What is needed:
Quote exactly the lines from the start of the entries to the one with "out = dict(_drawn_inputs(seed))", both ends included.

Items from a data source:
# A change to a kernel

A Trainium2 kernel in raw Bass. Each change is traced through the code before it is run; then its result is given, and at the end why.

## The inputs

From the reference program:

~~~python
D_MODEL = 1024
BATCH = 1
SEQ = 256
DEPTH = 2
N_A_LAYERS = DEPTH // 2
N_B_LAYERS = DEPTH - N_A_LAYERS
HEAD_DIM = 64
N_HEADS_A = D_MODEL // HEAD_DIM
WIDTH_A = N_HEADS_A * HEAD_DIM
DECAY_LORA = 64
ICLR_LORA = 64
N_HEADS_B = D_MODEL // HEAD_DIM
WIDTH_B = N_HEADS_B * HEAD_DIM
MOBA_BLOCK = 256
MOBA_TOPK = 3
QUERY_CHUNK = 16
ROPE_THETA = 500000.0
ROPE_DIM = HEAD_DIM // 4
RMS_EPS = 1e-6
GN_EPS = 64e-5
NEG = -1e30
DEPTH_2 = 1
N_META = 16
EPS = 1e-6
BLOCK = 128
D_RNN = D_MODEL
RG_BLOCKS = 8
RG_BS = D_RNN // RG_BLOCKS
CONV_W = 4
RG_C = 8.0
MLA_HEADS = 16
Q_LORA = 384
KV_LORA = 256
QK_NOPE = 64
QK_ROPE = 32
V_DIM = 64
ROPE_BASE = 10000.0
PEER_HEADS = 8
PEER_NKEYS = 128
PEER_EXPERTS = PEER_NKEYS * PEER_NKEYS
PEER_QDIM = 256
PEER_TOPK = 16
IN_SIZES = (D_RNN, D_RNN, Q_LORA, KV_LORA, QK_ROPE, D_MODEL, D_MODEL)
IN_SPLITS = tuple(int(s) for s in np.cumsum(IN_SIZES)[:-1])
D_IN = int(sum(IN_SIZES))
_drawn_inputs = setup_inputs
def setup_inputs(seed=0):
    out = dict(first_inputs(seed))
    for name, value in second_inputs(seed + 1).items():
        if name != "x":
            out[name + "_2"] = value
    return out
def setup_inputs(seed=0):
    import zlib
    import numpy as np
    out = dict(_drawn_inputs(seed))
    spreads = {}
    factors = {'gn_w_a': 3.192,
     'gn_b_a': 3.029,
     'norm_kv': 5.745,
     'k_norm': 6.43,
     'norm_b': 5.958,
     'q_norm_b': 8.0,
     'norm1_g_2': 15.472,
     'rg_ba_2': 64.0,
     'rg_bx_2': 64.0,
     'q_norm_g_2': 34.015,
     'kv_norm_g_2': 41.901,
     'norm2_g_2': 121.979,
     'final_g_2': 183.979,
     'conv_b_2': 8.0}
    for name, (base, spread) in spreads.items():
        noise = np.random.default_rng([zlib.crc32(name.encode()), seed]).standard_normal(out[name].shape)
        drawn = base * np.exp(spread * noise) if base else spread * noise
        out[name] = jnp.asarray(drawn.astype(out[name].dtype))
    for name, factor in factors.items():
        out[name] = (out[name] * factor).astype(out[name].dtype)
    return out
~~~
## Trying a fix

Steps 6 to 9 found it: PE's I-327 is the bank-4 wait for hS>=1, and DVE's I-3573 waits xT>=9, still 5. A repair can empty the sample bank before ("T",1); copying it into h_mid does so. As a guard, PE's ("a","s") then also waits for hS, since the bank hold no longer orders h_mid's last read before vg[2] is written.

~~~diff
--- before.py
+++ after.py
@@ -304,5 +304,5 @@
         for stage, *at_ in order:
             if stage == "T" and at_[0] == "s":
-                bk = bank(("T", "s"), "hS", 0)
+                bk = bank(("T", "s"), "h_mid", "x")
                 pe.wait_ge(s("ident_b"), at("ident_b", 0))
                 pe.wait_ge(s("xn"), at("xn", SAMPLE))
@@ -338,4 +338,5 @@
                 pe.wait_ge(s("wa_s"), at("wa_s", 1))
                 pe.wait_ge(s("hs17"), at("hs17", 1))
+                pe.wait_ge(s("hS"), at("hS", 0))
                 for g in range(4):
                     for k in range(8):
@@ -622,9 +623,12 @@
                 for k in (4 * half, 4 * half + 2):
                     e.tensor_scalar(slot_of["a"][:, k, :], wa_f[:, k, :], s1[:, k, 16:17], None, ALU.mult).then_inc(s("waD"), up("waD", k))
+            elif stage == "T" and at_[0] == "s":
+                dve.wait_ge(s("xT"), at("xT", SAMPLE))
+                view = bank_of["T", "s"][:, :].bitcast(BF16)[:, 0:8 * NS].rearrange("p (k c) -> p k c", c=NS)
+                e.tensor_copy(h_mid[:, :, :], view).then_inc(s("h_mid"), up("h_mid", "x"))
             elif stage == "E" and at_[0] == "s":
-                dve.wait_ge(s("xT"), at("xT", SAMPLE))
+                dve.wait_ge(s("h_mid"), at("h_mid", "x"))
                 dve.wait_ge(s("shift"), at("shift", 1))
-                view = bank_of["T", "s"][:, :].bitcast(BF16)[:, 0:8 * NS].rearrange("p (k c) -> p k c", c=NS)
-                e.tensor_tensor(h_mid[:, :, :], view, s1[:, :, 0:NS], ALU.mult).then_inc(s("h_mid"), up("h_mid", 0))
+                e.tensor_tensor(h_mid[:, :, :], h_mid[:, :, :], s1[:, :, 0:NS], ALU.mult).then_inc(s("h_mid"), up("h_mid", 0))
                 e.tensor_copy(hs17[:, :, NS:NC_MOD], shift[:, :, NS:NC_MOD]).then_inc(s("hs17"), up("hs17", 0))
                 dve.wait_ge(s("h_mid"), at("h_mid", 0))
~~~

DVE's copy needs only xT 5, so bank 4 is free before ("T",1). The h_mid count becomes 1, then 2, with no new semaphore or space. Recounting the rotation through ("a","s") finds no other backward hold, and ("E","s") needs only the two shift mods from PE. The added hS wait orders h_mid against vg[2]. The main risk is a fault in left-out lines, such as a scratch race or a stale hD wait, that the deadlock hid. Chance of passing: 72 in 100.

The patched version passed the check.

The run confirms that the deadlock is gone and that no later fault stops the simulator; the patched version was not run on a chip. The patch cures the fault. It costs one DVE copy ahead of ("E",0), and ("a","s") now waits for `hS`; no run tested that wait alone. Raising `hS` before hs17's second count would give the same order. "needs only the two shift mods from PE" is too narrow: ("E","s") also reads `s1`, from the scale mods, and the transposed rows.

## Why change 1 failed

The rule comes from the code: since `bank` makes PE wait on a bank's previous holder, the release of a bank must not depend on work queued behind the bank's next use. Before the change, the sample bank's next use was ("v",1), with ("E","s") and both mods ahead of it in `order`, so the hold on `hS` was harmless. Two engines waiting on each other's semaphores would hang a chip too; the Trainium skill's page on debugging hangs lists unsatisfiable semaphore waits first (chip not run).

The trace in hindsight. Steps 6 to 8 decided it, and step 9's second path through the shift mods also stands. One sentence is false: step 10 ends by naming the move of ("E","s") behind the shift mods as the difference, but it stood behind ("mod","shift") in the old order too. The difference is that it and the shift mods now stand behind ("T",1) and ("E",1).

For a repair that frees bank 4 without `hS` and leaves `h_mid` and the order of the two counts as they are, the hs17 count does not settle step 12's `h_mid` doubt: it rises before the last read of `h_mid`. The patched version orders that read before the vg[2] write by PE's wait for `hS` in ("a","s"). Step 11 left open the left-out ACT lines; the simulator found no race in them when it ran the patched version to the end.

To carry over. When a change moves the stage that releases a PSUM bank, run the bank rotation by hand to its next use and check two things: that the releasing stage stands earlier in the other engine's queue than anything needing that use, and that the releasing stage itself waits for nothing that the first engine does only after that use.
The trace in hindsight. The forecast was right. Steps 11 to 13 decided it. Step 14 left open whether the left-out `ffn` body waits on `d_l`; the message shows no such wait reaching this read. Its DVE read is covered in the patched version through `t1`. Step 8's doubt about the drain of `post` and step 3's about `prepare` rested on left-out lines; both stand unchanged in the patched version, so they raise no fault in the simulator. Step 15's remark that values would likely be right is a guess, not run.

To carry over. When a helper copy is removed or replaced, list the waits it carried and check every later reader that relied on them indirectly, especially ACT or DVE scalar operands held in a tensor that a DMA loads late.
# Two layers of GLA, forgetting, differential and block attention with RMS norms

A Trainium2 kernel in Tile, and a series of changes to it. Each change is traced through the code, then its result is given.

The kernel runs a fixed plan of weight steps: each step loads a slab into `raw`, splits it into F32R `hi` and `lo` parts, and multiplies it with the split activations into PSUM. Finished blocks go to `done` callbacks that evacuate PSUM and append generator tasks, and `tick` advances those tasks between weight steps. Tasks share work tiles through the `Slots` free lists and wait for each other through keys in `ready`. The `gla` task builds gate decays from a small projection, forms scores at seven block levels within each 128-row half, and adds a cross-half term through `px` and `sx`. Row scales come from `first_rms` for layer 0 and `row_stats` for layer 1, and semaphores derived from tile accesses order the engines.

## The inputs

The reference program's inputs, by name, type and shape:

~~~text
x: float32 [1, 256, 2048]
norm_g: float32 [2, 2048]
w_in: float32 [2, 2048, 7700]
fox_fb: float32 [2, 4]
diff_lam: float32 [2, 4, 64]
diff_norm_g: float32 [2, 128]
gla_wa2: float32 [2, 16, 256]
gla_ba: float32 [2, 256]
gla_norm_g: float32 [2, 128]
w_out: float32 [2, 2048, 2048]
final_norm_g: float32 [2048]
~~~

Task result:
# A change to a kernel

A Trainium2 kernel in raw Bass. Each change is traced through the code before it is run; then its result is given, and at the end why.

## The inputs

From the reference program:

~~~python
D_MODEL = 1024
BATCH = 1
SEQ = 256
DEPTH = 2
N_A_LAYERS = DEPTH // 2
N_B_LAYERS = DEPTH - N_A_LAYERS
HEAD_DIM = 64
N_HEADS_A = D_MODEL // HEAD_DIM
WIDTH_A = N_HEADS_A * HEAD_DIM
DECAY_LORA = 64
ICLR_LORA = 64
N_HEADS_B = D_MODEL // HEAD_DIM
WIDTH_B = N_HEADS_B * HEAD_DIM
MOBA_BLOCK = 256
MOBA_TOPK = 3
QUERY_CHUNK = 16
ROPE_THETA = 500000.0
ROPE_DIM = HEAD_DIM // 4
RMS_EPS = 1e-6
GN_EPS = 64e-5
NEG = -1e30
DEPTH_2 = 1
N_META = 16
EPS = 1e-6
BLOCK = 128
D_RNN = D_MODEL
RG_BLOCKS = 8
RG_BS = D_RNN // RG_BLOCKS
CONV_W = 4
RG_C = 8.0
MLA_HEADS = 16
Q_LORA = 384
KV_LORA = 256
QK_NOPE = 64
QK_ROPE = 32
V_DIM = 64
ROPE_BASE = 10000.0
PEER_HEADS = 8
PEER_NKEYS = 128
PEER_EXPERTS = PEER_NKEYS * PEER_NKEYS
PEER_QDIM = 256
PEER_TOPK = 16
IN_SIZES = (D_RNN, D_RNN, Q_LORA, KV_LORA, QK_ROPE, D_MODEL, D_MODEL)
IN_SPLITS = tuple(int(s) for s in np.cumsum(IN_SIZES)[:-1])
D_IN = int(sum(IN_SIZES))
_drawn_inputs = setup_inputs
def setup_inputs(seed=0):
    out = dict(first_inputs(seed))
    for name, value in second_inputs(seed + 1).items():
        if name != "x":
            out[name + "_2"] = value
    return out
def setup_inputs(seed=0):
    import zlib
    import numpy as np
    out = dict(_drawn_inputs(seed))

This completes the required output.